Exercise objective:
Exact reproduction required: the lines below from the line with "12. The mix2" to the line with "13. Weighing. The", both ends included, and no others.

*** Begin section ***

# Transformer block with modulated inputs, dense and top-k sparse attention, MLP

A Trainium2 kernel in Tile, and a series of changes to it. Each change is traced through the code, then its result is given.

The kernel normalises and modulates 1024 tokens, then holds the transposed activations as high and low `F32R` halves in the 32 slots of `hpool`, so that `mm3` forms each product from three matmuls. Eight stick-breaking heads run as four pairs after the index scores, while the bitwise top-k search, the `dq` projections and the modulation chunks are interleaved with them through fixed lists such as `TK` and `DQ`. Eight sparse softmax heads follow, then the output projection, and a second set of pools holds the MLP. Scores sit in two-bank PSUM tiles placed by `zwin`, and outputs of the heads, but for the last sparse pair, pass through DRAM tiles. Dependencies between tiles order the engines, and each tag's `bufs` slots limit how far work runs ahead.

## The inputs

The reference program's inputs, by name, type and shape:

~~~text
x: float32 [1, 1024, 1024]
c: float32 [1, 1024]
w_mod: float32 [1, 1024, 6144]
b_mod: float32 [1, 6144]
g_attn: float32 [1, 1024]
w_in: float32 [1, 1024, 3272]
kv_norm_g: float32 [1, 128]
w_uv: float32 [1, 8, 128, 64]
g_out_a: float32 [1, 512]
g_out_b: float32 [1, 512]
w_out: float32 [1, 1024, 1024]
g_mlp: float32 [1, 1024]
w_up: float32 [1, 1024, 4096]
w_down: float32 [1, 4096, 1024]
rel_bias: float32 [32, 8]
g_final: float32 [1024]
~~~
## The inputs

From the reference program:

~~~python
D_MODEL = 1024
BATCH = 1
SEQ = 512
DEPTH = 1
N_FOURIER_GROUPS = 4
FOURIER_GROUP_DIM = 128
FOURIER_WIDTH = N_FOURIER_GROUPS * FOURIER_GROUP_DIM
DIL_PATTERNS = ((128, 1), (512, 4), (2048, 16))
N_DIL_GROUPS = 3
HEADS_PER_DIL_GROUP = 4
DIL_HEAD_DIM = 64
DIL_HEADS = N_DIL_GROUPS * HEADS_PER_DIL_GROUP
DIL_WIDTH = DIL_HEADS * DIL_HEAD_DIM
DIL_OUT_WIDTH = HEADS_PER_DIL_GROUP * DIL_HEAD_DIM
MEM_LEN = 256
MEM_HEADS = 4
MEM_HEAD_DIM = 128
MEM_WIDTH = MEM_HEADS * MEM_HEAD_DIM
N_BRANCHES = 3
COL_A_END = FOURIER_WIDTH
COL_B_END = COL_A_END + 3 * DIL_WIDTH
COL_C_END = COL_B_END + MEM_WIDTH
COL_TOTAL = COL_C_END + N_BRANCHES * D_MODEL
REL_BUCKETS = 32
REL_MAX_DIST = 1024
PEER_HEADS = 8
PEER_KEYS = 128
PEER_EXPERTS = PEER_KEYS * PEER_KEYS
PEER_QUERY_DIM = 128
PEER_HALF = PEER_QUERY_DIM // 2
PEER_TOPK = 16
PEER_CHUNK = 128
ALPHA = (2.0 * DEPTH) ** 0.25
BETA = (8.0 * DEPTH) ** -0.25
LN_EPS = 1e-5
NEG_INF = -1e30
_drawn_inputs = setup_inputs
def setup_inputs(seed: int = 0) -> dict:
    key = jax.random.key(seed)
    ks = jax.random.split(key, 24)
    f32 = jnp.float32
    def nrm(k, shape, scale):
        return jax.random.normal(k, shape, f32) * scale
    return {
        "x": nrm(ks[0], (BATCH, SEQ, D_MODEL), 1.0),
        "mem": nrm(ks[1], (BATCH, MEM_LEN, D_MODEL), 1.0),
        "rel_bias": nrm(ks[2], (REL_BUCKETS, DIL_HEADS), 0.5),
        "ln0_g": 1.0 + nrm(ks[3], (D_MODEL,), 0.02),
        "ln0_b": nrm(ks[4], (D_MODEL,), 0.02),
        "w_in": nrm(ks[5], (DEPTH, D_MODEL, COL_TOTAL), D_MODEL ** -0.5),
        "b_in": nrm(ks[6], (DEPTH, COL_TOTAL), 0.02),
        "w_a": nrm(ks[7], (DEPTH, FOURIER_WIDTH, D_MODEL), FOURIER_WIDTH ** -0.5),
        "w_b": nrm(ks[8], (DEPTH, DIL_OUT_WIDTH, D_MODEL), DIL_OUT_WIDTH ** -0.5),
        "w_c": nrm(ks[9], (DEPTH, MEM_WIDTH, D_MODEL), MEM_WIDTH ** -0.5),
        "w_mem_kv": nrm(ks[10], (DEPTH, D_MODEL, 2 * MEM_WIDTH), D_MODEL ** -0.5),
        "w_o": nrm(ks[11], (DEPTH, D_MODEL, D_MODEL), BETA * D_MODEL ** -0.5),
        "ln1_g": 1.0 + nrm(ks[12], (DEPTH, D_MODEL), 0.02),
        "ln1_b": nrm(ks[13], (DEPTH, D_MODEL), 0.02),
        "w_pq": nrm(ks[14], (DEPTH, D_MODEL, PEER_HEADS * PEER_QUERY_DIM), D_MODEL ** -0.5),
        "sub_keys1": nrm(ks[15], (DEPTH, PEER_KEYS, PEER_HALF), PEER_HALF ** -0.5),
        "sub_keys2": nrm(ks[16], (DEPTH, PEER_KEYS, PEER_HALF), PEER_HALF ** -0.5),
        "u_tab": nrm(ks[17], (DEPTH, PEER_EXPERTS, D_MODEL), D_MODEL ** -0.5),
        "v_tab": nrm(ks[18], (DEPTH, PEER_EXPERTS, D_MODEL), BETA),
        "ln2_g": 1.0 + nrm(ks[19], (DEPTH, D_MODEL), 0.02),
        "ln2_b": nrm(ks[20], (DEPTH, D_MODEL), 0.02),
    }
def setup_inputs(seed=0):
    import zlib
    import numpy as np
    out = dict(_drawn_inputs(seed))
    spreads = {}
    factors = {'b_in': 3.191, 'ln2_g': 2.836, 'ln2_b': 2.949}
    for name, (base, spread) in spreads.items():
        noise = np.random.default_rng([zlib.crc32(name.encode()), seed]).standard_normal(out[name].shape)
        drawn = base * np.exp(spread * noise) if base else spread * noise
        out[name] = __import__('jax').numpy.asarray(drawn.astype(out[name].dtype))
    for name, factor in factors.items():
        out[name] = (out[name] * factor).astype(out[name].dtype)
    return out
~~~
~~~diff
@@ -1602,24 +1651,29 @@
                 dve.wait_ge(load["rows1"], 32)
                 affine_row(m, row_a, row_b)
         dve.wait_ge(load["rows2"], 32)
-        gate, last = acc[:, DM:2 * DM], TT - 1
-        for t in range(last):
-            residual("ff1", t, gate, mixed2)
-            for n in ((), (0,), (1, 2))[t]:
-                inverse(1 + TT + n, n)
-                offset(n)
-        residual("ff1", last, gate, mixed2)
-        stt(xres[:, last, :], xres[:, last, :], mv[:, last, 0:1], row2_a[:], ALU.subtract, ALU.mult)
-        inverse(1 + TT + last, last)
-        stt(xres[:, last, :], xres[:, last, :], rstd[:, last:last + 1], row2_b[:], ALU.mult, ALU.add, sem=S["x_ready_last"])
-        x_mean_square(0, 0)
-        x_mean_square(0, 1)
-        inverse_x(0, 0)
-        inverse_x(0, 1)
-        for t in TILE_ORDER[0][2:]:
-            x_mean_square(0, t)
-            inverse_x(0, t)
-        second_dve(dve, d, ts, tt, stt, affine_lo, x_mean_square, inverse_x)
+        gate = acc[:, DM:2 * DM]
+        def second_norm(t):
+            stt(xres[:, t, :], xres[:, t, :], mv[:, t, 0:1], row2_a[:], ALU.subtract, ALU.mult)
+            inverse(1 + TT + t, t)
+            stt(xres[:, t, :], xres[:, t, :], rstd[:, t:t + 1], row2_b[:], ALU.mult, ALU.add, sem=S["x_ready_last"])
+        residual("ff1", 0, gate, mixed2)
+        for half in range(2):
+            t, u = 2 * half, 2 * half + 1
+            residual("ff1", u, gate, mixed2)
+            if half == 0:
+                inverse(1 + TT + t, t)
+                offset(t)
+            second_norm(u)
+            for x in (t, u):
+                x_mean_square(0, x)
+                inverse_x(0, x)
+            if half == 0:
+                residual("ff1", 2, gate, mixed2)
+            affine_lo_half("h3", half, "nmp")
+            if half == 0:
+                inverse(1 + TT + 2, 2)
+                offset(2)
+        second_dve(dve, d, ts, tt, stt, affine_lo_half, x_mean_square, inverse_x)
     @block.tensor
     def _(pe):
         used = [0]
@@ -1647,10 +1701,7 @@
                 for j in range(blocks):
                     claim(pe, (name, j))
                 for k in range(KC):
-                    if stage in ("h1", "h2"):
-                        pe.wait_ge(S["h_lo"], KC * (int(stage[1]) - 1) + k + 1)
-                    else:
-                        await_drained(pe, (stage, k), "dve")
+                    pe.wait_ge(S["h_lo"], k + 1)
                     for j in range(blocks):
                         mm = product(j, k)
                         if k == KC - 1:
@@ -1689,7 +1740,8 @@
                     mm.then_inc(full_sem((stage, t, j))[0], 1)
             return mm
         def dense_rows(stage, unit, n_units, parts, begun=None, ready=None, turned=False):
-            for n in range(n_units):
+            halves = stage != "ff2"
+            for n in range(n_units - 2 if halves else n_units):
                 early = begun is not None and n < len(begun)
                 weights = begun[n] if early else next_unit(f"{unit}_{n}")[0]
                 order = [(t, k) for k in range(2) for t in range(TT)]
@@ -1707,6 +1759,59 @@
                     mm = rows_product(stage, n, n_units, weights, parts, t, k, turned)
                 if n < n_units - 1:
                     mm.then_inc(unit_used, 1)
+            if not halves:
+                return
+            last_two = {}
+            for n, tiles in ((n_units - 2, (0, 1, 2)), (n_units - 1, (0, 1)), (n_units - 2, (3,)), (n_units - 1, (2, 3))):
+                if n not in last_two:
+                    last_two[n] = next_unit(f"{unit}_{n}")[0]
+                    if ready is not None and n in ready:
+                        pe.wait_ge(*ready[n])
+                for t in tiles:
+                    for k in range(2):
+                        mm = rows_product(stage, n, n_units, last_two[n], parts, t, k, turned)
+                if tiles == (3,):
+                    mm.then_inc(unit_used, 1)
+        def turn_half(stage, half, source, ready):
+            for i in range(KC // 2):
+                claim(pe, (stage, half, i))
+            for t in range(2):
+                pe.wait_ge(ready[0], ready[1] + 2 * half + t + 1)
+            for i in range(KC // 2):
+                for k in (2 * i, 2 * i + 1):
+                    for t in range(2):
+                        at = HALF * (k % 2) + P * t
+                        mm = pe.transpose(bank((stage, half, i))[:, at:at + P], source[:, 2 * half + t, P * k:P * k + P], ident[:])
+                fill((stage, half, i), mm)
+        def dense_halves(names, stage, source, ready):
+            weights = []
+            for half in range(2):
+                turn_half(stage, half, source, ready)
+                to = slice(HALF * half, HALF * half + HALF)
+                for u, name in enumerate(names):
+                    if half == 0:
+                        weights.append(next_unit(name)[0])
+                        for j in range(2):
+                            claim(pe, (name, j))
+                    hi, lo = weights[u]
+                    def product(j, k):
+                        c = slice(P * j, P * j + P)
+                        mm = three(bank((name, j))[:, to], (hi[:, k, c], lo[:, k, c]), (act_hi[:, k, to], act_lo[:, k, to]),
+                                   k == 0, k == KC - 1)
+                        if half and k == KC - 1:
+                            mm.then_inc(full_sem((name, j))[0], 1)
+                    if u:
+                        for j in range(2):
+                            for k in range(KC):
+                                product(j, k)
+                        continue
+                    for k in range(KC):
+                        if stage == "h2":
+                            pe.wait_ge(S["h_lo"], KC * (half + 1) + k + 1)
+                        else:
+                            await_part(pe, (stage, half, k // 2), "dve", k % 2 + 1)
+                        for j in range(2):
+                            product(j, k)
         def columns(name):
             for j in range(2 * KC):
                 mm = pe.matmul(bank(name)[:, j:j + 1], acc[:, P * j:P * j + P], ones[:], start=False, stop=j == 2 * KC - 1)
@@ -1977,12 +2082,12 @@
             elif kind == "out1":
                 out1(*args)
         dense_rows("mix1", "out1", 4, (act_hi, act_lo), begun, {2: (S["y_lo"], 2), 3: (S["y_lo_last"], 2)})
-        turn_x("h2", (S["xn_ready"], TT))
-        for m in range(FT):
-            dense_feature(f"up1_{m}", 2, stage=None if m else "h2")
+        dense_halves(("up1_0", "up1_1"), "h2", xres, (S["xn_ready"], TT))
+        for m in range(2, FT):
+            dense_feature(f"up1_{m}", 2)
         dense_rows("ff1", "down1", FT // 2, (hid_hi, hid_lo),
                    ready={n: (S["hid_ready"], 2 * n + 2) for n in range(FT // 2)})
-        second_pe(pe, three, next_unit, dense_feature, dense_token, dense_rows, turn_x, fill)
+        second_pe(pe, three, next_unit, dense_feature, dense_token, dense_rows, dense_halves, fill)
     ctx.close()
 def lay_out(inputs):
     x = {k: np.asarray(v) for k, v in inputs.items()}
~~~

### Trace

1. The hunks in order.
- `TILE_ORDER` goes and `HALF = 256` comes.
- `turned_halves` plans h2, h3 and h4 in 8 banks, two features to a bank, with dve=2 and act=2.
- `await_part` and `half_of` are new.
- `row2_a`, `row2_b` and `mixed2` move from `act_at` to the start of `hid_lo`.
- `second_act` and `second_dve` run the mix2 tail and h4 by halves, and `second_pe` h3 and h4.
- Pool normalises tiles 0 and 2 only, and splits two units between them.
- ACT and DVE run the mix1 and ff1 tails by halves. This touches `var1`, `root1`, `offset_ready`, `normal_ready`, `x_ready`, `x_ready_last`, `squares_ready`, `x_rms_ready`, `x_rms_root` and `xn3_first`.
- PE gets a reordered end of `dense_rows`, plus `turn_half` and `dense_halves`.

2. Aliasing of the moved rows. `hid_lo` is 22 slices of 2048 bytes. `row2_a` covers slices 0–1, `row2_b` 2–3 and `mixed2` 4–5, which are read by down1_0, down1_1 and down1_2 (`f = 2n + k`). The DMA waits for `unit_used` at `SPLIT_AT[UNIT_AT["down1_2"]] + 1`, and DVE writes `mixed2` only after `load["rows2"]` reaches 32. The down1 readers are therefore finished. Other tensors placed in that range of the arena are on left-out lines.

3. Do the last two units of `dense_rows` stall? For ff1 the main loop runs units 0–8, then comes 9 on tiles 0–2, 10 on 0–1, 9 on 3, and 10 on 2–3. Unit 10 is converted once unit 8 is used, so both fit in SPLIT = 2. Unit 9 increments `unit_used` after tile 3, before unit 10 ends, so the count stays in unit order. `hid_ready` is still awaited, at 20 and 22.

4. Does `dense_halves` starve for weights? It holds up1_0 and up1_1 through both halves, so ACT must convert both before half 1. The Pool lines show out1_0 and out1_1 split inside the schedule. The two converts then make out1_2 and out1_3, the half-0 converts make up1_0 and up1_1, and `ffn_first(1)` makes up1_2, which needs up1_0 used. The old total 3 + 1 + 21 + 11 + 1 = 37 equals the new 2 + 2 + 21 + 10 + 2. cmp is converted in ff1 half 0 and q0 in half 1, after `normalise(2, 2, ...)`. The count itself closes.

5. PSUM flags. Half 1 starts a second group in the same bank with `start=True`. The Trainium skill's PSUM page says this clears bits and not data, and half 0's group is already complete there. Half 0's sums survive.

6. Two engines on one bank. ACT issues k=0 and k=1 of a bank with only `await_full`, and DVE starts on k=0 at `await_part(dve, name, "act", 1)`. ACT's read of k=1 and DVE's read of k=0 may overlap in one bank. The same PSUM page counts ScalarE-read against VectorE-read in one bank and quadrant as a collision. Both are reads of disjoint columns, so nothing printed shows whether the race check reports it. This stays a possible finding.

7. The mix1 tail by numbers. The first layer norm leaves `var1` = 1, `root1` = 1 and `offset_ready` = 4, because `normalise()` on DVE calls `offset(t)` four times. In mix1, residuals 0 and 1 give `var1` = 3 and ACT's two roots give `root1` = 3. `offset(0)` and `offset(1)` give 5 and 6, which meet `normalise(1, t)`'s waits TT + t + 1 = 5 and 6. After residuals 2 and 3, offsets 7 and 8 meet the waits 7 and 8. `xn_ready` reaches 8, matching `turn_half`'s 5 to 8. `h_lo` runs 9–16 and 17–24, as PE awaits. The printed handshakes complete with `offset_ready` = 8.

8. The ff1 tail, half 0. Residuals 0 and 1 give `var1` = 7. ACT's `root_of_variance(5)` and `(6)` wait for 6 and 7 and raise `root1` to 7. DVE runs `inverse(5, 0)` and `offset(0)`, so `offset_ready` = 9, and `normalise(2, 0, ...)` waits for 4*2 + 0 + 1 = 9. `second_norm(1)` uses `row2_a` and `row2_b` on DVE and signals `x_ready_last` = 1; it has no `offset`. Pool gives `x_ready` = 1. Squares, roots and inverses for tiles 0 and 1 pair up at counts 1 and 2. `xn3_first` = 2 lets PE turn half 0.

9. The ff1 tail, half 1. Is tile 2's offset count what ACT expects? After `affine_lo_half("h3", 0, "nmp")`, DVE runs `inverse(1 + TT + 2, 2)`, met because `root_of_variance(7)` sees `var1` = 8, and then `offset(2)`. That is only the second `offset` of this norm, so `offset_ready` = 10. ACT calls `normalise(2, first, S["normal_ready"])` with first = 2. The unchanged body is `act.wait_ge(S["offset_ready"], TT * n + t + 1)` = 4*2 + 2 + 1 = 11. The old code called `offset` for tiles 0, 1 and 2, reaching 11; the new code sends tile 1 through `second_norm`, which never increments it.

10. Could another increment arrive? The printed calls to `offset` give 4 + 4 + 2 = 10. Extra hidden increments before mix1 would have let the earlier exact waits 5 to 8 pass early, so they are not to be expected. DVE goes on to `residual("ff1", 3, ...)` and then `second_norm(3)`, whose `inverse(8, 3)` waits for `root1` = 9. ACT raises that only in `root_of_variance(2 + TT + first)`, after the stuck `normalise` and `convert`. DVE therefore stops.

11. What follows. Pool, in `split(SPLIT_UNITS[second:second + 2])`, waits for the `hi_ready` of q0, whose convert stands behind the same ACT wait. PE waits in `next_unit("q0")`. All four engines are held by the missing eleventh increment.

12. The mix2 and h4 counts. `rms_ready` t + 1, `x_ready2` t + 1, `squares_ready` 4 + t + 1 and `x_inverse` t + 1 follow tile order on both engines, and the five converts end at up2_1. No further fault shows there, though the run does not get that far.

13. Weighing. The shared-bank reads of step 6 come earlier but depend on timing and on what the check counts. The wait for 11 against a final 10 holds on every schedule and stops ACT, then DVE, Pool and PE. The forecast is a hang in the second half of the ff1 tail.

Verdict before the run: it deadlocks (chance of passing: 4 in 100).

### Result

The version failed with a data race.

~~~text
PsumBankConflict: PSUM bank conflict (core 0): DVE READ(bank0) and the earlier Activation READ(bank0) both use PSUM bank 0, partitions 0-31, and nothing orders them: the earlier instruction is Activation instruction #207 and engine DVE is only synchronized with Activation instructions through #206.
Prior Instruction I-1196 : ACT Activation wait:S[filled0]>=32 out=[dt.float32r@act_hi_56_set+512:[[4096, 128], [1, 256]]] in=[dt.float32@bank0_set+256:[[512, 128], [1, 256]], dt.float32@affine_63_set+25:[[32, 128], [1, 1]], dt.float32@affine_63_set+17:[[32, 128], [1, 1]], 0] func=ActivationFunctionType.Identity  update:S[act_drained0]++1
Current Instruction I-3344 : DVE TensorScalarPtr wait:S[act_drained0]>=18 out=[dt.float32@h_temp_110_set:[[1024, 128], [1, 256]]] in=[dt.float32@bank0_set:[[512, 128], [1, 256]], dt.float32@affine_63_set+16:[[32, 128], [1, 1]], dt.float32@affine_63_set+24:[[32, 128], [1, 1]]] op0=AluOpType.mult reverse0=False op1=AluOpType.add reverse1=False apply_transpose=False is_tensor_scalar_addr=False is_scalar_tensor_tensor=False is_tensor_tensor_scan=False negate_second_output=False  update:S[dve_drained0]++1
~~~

*** End section ***

Response box:
12. The mix2 and h4 counts. `rms_ready` t + 1, `x_ready2` t + 1, `squares_ready` 4 + t + 1 and `x_inverse` t + 1 follow tile order on both engines, and the five converts end at up2_1. No further fault shows there, though the run does not get that far.

13. Weighing. The shared-bank reads of step 6 come earlier but depend on timing and on what the check counts. The wait for 11 against a final 10 holds on every schedule and stops ACT, then DVE, Pool and PE. The forecast is a hang in the second half of the ff1 tail.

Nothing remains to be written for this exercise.